== EXERCISE DESCRIPTION ==
Lift out, unaltered, the lines of the material below between the line holding "changes the row" and the line holding "column 16i+8l+r, put", counting both.

== PROVIDED ENTRIES ==
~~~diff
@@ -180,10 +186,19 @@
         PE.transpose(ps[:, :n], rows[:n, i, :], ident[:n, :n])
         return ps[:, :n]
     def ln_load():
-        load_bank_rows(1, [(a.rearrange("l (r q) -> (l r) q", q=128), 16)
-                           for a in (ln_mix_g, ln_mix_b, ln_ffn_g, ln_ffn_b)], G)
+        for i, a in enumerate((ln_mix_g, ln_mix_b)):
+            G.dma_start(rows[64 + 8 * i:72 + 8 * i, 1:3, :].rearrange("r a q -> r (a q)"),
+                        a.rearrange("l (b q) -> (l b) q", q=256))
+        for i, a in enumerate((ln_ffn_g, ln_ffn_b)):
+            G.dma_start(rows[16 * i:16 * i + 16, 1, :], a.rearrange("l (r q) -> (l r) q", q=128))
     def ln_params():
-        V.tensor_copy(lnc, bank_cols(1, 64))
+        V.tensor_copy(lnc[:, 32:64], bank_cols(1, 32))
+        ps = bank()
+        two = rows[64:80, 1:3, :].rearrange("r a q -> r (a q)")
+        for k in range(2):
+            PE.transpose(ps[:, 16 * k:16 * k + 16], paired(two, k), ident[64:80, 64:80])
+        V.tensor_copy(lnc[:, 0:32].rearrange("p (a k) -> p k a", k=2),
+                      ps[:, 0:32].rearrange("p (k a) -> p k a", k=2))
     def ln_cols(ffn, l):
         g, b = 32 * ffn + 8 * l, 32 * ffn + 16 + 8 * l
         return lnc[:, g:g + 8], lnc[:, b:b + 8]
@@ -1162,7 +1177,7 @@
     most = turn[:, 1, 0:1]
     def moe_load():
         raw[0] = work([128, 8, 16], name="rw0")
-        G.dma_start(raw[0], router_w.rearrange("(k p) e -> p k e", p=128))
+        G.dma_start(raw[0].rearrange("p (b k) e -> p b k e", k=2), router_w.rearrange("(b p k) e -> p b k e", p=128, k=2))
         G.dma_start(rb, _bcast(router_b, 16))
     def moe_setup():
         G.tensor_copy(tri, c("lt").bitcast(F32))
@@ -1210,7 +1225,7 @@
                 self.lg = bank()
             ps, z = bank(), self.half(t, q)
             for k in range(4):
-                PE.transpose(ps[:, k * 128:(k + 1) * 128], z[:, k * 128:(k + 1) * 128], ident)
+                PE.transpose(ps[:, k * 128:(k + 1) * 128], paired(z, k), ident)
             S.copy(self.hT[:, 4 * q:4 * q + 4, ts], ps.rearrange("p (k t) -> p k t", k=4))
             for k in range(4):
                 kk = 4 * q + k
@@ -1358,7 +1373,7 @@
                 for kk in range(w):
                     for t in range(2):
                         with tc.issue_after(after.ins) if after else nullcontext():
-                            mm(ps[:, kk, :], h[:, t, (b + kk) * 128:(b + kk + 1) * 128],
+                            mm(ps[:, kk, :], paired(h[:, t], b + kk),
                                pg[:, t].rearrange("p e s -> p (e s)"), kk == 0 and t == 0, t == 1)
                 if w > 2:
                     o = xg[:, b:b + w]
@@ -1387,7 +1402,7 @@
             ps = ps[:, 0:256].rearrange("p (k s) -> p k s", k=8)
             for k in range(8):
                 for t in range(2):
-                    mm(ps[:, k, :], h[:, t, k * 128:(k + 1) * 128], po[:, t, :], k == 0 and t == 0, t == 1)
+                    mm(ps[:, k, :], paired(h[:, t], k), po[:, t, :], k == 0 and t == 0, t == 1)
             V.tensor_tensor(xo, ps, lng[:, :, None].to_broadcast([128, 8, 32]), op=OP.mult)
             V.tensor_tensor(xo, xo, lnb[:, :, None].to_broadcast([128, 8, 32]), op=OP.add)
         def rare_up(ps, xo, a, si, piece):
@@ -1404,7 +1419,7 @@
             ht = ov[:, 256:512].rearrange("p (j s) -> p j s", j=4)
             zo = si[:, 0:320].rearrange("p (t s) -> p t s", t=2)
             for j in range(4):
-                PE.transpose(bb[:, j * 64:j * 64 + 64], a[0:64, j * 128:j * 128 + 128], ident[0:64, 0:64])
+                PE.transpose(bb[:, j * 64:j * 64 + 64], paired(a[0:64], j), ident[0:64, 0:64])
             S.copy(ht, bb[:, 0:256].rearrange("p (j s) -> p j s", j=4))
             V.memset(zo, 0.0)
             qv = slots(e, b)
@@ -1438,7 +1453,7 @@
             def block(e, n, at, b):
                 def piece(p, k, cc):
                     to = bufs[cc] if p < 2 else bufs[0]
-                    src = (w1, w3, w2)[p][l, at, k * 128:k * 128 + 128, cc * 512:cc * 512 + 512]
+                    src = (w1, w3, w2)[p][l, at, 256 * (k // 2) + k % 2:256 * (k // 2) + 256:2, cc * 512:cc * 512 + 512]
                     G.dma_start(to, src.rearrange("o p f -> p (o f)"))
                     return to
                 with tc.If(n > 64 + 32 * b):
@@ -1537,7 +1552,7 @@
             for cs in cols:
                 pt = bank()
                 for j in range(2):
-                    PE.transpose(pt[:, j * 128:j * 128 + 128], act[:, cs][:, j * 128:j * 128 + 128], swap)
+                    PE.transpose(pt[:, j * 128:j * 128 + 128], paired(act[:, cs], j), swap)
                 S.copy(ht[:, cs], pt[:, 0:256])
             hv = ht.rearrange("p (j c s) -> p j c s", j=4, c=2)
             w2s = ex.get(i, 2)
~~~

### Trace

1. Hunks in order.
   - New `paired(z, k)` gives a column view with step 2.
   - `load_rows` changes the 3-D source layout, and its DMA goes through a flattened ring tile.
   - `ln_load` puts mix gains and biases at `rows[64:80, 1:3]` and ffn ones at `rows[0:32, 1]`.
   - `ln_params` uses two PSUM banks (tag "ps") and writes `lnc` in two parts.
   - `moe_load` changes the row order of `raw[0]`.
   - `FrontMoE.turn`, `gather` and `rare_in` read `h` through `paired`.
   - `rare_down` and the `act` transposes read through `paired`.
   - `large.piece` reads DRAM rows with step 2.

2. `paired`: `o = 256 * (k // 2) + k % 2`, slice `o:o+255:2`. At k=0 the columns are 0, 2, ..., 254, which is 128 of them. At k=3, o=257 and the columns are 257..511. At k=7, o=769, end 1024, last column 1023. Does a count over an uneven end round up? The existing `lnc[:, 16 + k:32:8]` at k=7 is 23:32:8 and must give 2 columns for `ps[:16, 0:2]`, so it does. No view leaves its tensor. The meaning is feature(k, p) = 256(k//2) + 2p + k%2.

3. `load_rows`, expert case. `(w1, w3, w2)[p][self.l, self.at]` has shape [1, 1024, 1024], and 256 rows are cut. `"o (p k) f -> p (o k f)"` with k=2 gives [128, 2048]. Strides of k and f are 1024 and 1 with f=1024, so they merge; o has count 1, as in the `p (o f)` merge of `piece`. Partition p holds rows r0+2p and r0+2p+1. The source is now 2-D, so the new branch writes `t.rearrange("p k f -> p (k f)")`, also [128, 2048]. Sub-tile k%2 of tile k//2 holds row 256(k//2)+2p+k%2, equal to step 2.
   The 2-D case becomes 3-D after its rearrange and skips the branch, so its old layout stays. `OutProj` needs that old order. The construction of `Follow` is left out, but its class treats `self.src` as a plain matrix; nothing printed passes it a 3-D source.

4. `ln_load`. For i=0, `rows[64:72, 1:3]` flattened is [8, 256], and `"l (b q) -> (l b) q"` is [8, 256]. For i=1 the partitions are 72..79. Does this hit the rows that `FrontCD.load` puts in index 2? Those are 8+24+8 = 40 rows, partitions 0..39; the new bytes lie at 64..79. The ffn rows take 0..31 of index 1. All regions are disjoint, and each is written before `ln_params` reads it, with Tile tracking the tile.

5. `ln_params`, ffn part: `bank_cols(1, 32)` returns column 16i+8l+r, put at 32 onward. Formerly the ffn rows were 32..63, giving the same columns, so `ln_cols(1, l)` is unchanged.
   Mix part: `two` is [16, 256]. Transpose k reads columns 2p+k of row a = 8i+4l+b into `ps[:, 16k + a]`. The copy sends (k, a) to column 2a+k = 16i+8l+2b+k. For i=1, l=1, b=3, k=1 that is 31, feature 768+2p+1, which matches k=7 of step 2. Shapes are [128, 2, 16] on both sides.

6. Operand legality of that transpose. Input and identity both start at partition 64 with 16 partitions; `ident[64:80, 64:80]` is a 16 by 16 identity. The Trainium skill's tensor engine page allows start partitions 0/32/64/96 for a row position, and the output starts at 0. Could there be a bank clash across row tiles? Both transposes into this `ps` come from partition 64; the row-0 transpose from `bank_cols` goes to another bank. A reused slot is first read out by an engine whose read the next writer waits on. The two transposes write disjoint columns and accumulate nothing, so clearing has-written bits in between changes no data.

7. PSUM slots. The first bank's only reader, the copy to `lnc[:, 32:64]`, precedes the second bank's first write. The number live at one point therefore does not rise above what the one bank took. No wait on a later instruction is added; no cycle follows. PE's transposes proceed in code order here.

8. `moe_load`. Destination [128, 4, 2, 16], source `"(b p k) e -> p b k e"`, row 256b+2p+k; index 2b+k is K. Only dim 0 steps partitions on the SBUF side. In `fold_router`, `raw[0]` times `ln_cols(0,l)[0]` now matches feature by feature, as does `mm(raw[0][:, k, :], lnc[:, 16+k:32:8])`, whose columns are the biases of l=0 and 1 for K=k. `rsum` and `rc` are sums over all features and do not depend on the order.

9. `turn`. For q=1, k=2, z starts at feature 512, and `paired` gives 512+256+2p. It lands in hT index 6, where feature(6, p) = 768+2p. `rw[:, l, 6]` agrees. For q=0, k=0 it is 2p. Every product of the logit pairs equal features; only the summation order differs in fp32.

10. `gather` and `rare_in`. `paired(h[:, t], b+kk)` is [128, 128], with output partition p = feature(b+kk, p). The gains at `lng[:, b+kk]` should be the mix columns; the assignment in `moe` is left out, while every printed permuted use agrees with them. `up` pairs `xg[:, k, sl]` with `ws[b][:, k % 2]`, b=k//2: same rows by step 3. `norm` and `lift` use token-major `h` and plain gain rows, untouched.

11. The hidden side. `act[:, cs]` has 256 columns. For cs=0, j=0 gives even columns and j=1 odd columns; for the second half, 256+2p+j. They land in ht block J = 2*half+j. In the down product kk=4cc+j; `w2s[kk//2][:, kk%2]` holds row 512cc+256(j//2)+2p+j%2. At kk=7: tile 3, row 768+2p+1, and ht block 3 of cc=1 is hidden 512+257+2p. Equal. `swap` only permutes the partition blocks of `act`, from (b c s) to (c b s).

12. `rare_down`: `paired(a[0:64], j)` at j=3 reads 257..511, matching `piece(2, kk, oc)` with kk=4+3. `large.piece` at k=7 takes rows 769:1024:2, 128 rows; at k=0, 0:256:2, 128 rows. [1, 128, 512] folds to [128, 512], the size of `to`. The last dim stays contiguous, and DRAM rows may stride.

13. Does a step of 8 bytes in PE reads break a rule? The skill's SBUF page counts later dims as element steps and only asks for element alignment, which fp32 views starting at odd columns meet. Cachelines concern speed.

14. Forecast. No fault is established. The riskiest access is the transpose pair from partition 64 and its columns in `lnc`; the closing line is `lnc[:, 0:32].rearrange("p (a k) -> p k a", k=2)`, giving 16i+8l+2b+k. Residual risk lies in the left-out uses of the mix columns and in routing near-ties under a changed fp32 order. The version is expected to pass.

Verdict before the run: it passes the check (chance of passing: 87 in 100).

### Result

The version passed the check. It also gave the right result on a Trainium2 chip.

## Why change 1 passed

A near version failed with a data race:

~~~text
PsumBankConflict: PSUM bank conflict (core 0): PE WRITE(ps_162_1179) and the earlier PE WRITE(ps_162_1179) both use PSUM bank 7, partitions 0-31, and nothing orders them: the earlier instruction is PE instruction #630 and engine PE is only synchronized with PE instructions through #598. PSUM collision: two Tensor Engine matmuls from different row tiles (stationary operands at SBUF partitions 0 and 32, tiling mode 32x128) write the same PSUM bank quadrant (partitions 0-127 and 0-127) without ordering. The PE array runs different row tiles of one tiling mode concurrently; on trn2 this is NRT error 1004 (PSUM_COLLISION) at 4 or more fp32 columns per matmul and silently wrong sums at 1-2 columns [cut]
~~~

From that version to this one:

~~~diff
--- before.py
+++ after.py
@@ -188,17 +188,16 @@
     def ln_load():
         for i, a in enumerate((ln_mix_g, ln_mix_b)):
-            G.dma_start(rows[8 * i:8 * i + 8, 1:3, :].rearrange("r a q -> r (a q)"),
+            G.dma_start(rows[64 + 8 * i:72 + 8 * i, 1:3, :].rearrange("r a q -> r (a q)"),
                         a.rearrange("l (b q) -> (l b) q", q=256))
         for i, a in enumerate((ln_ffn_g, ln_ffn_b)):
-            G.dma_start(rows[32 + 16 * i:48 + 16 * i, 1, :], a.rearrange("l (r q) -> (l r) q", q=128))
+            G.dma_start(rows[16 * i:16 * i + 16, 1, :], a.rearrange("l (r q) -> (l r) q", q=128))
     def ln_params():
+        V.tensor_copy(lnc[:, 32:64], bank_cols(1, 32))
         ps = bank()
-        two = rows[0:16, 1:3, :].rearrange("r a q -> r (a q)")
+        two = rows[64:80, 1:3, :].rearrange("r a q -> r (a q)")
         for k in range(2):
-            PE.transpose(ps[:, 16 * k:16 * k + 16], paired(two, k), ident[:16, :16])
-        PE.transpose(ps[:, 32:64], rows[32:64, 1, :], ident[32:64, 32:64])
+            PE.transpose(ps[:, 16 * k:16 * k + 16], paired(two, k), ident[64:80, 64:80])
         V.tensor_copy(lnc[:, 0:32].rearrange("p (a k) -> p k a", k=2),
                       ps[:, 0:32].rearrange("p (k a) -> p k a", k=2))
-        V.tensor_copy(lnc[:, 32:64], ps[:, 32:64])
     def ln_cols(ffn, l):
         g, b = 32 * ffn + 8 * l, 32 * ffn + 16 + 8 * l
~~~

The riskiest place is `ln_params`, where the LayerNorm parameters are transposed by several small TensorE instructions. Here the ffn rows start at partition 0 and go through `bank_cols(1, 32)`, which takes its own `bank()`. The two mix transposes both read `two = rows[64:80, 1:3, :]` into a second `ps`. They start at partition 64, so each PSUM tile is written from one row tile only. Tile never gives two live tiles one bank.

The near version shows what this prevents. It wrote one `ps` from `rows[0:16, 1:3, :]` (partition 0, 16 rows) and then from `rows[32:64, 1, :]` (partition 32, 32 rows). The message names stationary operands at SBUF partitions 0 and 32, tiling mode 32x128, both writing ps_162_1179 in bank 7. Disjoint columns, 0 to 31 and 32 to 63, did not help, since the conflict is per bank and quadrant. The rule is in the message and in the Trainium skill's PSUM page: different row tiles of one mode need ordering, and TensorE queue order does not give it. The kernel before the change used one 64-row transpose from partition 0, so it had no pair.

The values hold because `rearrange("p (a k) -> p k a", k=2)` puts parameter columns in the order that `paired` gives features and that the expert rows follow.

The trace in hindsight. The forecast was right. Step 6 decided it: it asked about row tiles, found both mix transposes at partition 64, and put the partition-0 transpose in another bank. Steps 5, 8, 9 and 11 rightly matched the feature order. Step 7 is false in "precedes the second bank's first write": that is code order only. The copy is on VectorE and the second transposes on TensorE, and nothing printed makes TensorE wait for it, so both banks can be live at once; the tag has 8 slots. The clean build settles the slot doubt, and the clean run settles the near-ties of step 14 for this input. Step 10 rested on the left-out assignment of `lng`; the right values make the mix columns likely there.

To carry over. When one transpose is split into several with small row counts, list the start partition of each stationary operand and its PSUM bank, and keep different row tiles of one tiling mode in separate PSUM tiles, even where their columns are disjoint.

== WRITTEN REPLY ==
   - `moe_load` changes the row order of `raw[0]`.
   - `FrontMoE.turn`, `gather` and `rare_in` read `h` through `paired`.
   - `rare_down` and the `act` transposes read through `paired`.
   - `large.piece` reads DRAM rows with step 2.

2. `paired`: `o = 256 * (k // 2) + k % 2`, slice `o:o+255:2`. At k=0 the columns are 0, 2, ..., 254, which is 128 of them. At k=3, o=257 and the columns are 257..511. At k=7, o=769, end 1024, last column 1023. Does a count over an uneven end round up? The existing `lnc[:, 16 + k:32:8]` at k=7 is 23:32:8 and must give 2 columns for `ps[:16, 0:2]`, so it does. No view leaves its tensor. The meaning is feature(k, p) = 256(k//2) + 2p + k%2.

3. `load_rows`, expert case. `(w1, w3, w2)[p][self.l, self.at]` has shape [1, 1024, 1024], and 256 rows are cut. `"o (p k) f -> p (o k f)"` with k=2 gives [128, 2048]. Strides of k and f are 1024 and 1 with f=1024, so they merge; o has count 1, as in the `p (o f)` merge of `piece`. Partition p holds rows r0+2p and r0+2p+1. The source is now 2-D, so the new branch writes `t.rearrange("p k f -> p (k f)")`, also [128, 2048]. Sub-tile k%2 of tile k//2 holds row 256(k//2)+2p+k%2, equal to step 2.
   The 2-D case becomes 3-D after its rearrange and skips the branch, so its old layout stays. `OutProj` needs that old order. The construction of `Follow` is left out, but its class treats `self.src` as a plain matrix; nothing printed passes it a 3-D source.

4. `ln_load`. For i=0, `rows[64:72, 1:3]` flattened is [8, 256], and `"l (b q) -> (l b) q"` is [8, 256]. For i=1 the partitions are 72..79. Does this hit the rows that `FrontCD.load` puts in index 2? Those are 8+24+8 = 40 rows, partitions 0..39; the new bytes lie at 64..79. The ffn rows take 0..31 of index 1. All regions are disjoint, and each is written before `ln_params` reads it, with Tile tracking the tile.

5. `ln_params`, ffn part: `bank_cols(1, 32)` returns column 16i+8l+r, put at 32 onward. Formerly the ffn rows were 32..63, giving the same columns, so `ln_cols(1, l)` is unchanged.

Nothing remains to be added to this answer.